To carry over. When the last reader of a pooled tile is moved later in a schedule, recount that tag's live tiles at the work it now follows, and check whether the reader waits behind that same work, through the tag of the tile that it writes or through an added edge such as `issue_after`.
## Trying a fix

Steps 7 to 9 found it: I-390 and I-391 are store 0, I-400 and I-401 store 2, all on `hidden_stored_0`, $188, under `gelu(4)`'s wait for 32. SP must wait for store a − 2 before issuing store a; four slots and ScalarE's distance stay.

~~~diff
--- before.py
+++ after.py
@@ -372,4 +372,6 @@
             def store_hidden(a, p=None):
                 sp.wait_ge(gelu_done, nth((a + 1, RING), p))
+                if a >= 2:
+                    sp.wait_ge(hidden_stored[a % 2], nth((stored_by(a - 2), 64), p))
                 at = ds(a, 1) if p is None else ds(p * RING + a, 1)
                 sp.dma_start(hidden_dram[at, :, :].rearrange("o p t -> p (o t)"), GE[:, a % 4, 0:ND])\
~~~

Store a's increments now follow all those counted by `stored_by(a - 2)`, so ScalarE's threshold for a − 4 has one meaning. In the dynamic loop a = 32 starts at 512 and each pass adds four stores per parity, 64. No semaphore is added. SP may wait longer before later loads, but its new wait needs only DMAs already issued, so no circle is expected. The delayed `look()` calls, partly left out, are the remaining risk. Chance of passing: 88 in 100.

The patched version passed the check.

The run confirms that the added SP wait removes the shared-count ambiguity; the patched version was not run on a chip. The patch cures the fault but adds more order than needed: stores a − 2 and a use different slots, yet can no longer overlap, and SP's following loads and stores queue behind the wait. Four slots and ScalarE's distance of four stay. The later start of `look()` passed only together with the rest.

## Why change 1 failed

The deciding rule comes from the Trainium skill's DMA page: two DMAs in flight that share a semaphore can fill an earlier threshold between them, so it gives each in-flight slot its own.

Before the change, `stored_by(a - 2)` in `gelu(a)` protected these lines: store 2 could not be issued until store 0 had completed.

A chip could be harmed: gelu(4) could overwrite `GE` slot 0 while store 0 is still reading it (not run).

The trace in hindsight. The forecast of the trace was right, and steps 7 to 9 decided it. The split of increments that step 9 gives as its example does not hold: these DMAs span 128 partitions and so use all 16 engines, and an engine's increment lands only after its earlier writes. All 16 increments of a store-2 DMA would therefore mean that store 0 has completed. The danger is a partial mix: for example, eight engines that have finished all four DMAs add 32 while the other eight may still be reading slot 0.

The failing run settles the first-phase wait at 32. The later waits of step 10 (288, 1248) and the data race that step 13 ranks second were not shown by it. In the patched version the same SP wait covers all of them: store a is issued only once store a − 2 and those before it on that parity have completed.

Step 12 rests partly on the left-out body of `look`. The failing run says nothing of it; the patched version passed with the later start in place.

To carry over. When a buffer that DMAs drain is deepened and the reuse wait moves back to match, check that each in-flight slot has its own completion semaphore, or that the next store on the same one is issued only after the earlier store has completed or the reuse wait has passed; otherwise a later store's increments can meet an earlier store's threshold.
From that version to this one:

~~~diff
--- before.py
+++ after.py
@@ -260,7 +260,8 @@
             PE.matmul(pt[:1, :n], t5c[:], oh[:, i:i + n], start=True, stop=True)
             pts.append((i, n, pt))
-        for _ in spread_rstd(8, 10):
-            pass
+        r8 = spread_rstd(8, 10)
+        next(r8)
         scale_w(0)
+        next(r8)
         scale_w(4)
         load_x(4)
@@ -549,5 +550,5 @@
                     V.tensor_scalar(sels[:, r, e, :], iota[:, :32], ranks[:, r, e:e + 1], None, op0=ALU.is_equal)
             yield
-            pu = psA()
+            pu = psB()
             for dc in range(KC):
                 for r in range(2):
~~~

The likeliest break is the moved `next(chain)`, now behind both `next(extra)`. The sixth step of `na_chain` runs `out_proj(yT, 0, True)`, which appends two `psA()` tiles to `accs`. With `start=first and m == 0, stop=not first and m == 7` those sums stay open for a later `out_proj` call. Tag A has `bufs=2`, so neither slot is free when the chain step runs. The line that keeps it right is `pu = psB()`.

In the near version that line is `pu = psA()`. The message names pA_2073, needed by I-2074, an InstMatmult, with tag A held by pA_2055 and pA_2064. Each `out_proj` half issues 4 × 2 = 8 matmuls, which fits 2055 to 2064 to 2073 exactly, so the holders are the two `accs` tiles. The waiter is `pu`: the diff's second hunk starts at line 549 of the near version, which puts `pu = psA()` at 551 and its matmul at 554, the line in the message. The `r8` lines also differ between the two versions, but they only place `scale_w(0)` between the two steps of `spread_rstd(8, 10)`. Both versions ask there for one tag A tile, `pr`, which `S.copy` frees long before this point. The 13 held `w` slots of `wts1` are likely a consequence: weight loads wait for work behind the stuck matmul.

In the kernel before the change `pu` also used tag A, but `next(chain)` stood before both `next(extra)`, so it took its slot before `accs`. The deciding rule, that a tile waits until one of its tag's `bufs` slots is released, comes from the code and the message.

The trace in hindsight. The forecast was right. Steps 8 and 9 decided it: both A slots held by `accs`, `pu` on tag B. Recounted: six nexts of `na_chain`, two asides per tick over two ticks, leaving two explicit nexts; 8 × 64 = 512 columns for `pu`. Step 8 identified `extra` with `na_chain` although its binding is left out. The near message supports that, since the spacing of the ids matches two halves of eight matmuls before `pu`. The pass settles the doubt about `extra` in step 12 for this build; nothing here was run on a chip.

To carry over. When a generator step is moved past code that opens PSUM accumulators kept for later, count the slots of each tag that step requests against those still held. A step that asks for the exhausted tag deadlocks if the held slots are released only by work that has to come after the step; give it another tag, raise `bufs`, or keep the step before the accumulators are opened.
*-*-*
- **About this task**
Write out the data once more, word for word.

- **Solved problem**
To carry over. When the last reader of a pooled tile is moved later in a schedule, recount that tag's live tiles at the work it now follows, and check whether the reader waits behind that same work, through the tag of the tile that it writes or through an added edge such as `issue_after`.
## Trying a fix

Steps 7 to 9 found it: I-390 and I-391 are store 0, I-400 and I-401 store 2, all on `hidden_stored_0`, $188, under `gelu(4)`'s wait for 32. SP must wait for store a − 2 before issuing store a; four slots and ScalarE's distance stay.

~~~diff
--- before.py
+++ after.py
@@ -372,4 +372,6 @@
             def store_hidden(a, p=None):
                 sp.wait_ge(gelu_done, nth((a + 1, RING), p))
+                if a >= 2:
+                    sp.wait_ge(hidden_stored[a % 2], nth((stored_by(a - 2), 64), p))
                 at = ds(a, 1) if p is None else ds(p * RING + a, 1)
                 sp.dma_start(hidden_dram[at, :, :].rearrange("o p t -> p (o t)"), GE[:, a % 4, 0:ND])\
~~~

Store a's increments now follow all those counted by `stored_by(a - 2)`, so ScalarE's threshold for a − 4 has one meaning. In the dynamic loop a = 32 starts at 512 and each pass adds four stores per parity, 64. No semaphore is added. SP may wait longer before later loads, but its new wait needs only DMAs already issued, so no circle is expected. The delayed `look()` calls, partly left out, are the remaining risk. Chance of passing: 88 in 100.

The patched version passed the check.

The run confirms that the added SP wait removes the shared-count ambiguity; the patched version was not run on a chip. The patch cures the fault but adds more order than needed: stores a − 2 and a use different slots, yet can no longer overlap, and SP's following loads and stores queue behind the wait. Four slots and ScalarE's distance of four stay. The later start of `look()` passed only together with the rest.

## Why change 1 failed

The deciding rule comes from the Trainium skill's DMA page: two DMAs in flight that share a semaphore can fill an earlier threshold between them, so it gives each in-flight slot its own.

Before the change, `stored_by(a - 2)` in `gelu(a)` protected these lines: store 2 could not be issued until store 0 had completed.

A chip could be harmed: gelu(4) could overwrite `GE` slot 0 while store 0 is still reading it (not run).

The trace in hindsight. The forecast of the trace was right, and steps 7 to 9 decided it. The split of increments that step 9 gives as its example does not hold: these DMAs span 128 partitions and so use all 16 engines, and an engine's increment lands only after its earlier writes. All 16 increments of a store-2 DMA would therefore mean that store 0 has completed. The danger is a partial mix: for example, eight engines that have finished all four DMAs add 32 while the other eight may still be reading slot 0.

The failing run settles the first-phase wait at 32. The later waits of step 10 (288, 1248) and the data race that step 13 ranks second were not shown by it. In the patched version the same SP wait covers all of them: store a is issued only once store a − 2 and those before it on that parity have completed.

Step 12 rests partly on the left-out body of `look`. The failing run says nothing of it; the patched version passed with the later start in place.

To carry over. When a buffer that DMAs drain is deepened and the reuse wait moves back to match, check that each in-flight slot has its own completion semaphore, or that the next store on the same one is issued only after the earlier store has completed or the reuse wait has passed; otherwise a later store's increments can meet an earlier store's threshold.
From that version to this one:

~~~diff
--- before.py
+++ after.py
@@ -260,7 +260,8 @@
             PE.matmul(pt[:1, :n], t5c[:], oh[:, i:i + n], start=True, stop=True)
             pts.append((i, n, pt))
-        for _ in spread_rstd(8, 10):
-            pass
+        r8 = spread_rstd(8, 10)
+        next(r8)
         scale_w(0)
+        next(r8)
         scale_w(4)
         load_x(4)
@@ -549,5 +550,5 @@
                     V.tensor_scalar(sels[:, r, e, :], iota[:, :32], ranks[:, r, e:e + 1], None, op0=ALU.is_equal)
             yield
-            pu = psA()
+            pu = psB()
             for dc in range(KC):
                 for r in range(2):
~~~

The likeliest break is the moved `next(chain)`, now behind both `next(extra)`. The sixth step of `na_chain` runs `out_proj(yT, 0, True)`, which appends two `psA()` tiles to `accs`. With `start=first and m == 0, stop=not first and m == 7` those sums stay open for a later `out_proj` call. Tag A has `bufs=2`, so neither slot is free when the chain step runs. The line that keeps it right is `pu = psB()`.

In the near version that line is `pu = psA()`. The message names pA_2073, needed by I-2074, an InstMatmult, with tag A held by pA_2055 and pA_2064. Each `out_proj` half issues 4 × 2 = 8 matmuls, which fits 2055 to 2064 to 2073 exactly, so the holders are the two `accs` tiles. The waiter is `pu`: the diff's second hunk starts at line 549 of the near version, which puts `pu = psA()` at 551 and its matmul at 554, the line in the message. The `r8` lines also differ between the two versions, but they only place `scale_w(0)` between the two steps of `spread_rstd(8, 10)`. Both versions ask there for one tag A tile, `pr`, which `S.copy` frees long before this point. The 13 held `w` slots of `wts1` are likely a consequence: weight loads wait for work behind the stuck matmul.

In the kernel before the change `pu` also used tag A, but `next(chain)` stood before both `next(extra)`, so it took its slot before `accs`. The deciding rule, that a tile waits until one of its tag's `bufs` slots is released, comes from the code and the message.

The trace in hindsight. The forecast was right. Steps 8 and 9 decided it: both A slots held by `accs`, `pu` on tag B. Recounted: six nexts of `na_chain`, two asides per tick over two ticks, leaving two explicit nexts; 8 × 64 = 512 columns for `pu`. Step 8 identified `extra` with `na_chain` although its binding is left out. The near message supports that, since the spacing of the ids matches two halves of eight matmuls before `pu`. The pass settles the doubt about `extra` in step 12 for this build; nothing here was run on a chip.

To carry over. When a generator step is moved past code that opens PSUM accumulators kept for later, count the slots of each tag that step requests against those still held. A step that asks for the exhausted tag deadlocks if the held slots are released only by work that has to come after the step; give it another tag, raise `bufs`, or keep the step before the accumulators are opened.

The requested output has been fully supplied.